» **EXERCISE OBJECTIVE**: Work through the data below line by line and say how many lines hold "sinks"; give only the number.

───── ENTRIES SUPPLIED

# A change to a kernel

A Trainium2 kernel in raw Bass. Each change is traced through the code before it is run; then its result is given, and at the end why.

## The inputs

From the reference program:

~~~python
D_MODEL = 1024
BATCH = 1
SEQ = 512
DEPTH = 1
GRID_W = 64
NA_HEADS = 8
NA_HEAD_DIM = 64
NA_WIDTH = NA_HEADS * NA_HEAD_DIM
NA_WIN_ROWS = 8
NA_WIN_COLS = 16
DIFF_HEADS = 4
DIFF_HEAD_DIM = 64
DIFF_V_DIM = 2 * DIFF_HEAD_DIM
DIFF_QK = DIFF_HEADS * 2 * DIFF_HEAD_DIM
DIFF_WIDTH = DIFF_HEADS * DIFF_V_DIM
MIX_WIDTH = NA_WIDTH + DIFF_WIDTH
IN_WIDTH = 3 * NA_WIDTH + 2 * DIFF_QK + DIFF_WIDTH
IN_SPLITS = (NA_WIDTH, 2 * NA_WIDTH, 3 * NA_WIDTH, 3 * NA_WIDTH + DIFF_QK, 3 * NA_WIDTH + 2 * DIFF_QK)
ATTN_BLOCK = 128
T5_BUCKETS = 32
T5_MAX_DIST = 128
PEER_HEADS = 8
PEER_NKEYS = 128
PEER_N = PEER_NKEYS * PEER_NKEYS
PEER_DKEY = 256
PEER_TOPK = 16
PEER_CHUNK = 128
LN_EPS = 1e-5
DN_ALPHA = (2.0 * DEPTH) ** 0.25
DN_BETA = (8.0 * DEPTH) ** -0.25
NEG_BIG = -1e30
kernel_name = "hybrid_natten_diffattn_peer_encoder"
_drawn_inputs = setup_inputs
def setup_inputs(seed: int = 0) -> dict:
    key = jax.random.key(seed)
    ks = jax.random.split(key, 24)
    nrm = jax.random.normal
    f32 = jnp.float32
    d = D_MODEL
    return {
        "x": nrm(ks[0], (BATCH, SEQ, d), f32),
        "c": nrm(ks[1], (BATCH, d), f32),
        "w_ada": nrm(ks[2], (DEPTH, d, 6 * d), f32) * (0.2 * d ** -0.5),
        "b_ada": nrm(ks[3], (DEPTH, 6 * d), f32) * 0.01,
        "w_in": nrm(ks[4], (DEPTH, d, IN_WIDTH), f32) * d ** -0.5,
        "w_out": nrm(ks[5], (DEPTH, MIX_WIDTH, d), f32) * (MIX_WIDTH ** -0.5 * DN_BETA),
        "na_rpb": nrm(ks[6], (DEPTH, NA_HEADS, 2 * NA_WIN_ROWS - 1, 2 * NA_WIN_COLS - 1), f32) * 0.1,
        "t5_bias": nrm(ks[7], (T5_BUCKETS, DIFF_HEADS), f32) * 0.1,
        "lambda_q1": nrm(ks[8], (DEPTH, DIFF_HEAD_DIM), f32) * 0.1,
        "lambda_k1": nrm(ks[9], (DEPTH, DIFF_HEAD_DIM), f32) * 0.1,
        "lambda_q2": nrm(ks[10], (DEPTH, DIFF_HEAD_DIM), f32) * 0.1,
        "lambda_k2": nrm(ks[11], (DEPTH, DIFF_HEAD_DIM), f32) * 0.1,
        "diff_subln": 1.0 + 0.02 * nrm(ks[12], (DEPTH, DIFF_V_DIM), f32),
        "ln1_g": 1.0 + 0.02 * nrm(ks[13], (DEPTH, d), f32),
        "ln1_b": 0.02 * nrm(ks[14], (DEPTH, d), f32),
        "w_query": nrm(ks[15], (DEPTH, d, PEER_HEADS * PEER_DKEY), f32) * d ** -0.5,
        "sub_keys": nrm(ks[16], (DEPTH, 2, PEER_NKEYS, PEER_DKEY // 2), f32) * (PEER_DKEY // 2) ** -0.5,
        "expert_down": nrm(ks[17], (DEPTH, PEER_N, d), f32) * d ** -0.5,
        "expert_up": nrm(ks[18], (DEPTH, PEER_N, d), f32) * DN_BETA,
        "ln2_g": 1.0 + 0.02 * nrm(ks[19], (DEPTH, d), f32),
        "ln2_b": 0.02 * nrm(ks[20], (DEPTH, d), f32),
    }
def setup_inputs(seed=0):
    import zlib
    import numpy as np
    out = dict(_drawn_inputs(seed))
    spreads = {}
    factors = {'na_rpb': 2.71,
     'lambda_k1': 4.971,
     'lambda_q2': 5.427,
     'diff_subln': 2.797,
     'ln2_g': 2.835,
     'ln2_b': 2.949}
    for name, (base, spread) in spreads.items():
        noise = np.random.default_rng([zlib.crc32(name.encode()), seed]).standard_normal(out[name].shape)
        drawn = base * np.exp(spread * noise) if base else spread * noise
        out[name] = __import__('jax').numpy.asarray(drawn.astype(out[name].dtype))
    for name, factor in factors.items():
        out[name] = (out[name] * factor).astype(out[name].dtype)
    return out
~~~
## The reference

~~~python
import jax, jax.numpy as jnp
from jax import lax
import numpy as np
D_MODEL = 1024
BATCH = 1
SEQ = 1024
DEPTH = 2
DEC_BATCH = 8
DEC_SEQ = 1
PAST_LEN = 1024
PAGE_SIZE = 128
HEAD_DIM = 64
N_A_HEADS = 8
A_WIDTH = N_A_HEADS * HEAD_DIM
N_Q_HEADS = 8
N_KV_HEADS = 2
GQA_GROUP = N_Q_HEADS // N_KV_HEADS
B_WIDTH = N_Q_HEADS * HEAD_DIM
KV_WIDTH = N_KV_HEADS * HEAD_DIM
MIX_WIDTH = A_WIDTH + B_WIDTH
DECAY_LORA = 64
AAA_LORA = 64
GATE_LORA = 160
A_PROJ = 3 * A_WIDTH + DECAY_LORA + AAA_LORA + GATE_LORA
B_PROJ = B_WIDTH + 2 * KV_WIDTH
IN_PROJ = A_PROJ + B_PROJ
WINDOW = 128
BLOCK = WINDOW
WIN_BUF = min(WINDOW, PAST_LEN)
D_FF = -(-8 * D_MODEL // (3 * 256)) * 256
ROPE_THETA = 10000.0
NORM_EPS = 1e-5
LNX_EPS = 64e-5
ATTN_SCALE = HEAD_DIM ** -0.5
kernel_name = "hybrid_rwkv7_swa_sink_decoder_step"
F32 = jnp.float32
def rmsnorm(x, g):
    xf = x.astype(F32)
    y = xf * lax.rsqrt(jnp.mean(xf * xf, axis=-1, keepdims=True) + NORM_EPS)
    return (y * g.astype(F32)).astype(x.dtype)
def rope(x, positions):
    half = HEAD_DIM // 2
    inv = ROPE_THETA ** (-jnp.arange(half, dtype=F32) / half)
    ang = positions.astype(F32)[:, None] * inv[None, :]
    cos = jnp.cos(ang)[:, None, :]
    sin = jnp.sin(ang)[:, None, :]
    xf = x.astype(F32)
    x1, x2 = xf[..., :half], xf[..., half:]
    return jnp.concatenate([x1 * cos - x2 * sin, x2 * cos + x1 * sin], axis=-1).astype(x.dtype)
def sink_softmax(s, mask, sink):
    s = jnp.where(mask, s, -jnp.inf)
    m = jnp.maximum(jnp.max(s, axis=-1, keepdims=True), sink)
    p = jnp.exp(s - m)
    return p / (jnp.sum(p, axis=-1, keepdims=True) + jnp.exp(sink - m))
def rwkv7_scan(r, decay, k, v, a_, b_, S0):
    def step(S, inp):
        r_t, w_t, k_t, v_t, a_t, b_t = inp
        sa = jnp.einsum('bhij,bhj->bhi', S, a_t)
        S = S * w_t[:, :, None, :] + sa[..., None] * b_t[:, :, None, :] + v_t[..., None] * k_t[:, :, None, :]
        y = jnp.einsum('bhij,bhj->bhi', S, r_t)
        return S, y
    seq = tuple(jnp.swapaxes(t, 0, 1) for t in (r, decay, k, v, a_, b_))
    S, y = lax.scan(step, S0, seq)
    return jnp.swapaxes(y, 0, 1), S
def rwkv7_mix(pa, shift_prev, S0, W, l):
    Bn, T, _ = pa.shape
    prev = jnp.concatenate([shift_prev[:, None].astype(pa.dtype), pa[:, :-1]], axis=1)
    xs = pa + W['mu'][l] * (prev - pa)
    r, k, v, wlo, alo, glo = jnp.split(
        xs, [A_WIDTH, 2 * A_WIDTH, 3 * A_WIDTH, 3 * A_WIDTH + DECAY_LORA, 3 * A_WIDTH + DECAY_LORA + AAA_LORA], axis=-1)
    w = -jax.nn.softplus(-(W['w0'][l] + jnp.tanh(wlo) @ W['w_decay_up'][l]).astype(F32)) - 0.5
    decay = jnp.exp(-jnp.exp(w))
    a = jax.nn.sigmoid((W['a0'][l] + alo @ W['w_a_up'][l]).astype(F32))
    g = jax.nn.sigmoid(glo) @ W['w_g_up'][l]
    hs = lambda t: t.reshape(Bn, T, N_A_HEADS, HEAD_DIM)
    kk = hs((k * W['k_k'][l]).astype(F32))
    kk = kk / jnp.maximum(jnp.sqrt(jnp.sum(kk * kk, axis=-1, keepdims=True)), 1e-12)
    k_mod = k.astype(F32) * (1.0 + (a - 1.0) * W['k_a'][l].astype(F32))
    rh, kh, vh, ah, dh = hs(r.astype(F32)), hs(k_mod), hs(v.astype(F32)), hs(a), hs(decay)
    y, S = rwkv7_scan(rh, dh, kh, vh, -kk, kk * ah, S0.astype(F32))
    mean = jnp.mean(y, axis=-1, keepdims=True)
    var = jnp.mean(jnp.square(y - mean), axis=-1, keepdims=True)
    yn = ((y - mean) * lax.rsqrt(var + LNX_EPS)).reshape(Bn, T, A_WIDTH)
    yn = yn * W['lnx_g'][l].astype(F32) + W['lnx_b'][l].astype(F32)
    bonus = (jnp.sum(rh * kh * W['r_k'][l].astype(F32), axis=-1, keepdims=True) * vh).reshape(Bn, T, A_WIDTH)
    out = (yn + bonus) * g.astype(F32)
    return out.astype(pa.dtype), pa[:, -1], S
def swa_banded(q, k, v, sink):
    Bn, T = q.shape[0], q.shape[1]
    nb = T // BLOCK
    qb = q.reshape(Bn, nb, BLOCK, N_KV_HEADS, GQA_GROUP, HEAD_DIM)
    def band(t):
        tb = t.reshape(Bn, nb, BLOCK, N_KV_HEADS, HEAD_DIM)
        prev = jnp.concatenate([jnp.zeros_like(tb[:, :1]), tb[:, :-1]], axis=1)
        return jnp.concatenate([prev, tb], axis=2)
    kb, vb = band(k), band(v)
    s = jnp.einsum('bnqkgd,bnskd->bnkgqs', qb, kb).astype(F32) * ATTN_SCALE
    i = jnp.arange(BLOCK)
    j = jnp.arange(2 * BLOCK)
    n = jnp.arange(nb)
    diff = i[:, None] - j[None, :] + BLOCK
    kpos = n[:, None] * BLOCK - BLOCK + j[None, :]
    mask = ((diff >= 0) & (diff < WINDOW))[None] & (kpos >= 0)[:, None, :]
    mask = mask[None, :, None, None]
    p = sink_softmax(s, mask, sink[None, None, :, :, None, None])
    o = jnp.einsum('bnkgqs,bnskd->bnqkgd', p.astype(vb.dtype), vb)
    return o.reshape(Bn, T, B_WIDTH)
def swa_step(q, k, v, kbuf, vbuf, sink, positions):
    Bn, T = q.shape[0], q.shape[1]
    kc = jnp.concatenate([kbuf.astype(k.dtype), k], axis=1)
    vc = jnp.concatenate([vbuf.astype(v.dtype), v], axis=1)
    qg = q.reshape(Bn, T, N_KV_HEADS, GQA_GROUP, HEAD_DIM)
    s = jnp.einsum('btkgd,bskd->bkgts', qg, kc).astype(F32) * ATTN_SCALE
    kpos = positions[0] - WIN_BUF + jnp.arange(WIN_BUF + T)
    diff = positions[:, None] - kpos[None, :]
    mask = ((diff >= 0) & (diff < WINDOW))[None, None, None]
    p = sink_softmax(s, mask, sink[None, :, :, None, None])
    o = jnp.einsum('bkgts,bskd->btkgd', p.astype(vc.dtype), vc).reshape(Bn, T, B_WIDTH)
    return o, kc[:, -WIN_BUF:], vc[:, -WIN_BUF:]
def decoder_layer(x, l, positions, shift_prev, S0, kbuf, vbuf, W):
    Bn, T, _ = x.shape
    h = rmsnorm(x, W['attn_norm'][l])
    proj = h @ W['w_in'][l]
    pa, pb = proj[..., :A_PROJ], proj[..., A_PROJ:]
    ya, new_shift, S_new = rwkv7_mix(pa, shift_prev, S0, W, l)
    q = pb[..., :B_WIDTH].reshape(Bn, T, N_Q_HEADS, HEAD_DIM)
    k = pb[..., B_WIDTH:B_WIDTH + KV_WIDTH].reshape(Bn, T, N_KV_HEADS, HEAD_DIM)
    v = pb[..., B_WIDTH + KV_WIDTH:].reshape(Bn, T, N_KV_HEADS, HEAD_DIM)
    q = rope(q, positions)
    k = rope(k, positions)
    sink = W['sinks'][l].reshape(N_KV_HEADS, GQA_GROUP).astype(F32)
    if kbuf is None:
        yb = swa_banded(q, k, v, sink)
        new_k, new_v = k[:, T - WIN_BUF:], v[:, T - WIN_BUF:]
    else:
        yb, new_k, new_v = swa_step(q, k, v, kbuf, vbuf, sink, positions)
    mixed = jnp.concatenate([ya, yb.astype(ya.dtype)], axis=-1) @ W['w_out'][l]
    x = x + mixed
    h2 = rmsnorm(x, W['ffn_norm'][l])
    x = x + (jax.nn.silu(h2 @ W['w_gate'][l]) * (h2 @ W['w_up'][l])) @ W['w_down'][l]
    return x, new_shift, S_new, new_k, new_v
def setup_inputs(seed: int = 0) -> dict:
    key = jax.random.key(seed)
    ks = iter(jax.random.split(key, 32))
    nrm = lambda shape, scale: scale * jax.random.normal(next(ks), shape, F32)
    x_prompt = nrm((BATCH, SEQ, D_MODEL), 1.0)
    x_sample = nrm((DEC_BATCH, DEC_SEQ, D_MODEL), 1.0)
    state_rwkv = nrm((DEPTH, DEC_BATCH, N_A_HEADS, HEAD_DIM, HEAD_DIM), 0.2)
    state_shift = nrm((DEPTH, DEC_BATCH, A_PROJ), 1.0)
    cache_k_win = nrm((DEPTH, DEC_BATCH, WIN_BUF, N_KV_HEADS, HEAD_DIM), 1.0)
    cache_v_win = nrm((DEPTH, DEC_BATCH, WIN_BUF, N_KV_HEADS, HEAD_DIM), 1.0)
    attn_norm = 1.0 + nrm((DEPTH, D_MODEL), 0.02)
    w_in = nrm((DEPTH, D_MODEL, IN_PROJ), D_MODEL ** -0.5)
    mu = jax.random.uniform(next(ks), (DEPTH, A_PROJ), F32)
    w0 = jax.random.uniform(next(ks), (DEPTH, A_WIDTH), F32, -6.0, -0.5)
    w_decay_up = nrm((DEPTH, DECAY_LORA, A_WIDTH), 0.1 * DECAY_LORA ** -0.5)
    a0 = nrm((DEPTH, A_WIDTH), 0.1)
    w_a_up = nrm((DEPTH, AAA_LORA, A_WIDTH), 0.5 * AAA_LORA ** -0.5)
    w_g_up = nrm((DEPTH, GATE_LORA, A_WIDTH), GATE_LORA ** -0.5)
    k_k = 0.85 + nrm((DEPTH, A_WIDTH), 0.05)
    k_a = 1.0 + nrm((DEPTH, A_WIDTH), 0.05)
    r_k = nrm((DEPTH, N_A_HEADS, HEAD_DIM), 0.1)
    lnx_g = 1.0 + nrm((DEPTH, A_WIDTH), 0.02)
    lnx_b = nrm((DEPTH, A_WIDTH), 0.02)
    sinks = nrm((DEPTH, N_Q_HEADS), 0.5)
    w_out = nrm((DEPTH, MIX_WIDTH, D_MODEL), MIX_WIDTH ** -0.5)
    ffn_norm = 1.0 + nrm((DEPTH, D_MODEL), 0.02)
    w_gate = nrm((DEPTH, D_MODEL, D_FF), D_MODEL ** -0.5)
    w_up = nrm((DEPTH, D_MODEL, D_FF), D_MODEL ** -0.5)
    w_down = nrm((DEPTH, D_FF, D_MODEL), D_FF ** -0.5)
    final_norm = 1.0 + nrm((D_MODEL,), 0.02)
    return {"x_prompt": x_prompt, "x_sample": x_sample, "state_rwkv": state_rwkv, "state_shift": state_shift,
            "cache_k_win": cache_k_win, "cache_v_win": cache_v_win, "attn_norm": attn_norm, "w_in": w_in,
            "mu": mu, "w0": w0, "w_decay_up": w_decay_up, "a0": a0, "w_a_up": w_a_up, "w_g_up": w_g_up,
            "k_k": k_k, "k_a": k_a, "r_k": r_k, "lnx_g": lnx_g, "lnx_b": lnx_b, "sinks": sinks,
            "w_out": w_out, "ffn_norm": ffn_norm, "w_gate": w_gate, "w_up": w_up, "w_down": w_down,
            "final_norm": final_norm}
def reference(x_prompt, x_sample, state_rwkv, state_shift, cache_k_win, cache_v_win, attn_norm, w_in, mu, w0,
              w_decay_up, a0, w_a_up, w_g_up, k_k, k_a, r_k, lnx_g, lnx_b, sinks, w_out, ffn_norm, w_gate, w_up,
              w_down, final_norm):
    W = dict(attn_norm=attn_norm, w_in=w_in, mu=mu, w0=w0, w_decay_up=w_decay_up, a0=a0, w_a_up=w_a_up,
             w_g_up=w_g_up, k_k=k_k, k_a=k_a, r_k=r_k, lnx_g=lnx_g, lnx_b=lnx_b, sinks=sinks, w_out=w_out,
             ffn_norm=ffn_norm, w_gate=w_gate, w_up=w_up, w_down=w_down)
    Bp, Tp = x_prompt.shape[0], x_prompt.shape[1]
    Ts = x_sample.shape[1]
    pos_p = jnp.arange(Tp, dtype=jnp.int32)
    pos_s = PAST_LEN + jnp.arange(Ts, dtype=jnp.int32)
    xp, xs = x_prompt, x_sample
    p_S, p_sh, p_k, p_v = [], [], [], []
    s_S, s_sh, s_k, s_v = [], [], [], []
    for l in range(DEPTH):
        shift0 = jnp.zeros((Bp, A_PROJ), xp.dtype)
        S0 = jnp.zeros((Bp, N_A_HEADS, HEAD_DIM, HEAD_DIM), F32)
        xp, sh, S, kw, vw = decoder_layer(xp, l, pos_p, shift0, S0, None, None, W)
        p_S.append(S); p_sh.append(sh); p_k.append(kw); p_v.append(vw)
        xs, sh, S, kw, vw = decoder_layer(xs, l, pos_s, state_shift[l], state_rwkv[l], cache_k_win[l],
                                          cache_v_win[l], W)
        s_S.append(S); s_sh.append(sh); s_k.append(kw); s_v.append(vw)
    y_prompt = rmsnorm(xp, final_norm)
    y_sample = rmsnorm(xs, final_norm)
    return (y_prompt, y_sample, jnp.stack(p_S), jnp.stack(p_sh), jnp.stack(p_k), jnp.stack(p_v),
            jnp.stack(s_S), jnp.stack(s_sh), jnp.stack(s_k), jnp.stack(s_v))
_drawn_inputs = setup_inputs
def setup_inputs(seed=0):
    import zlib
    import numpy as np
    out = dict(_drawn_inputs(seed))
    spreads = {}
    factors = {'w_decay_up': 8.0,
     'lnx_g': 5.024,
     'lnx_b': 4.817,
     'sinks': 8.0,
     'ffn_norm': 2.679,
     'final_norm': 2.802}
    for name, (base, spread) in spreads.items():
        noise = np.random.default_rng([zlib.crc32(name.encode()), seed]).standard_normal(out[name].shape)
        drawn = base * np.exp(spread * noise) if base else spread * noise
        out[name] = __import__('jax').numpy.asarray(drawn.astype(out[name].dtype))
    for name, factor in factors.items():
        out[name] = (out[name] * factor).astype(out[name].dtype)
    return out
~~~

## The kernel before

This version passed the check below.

──────────

» **WRITTEN REPLY**: 6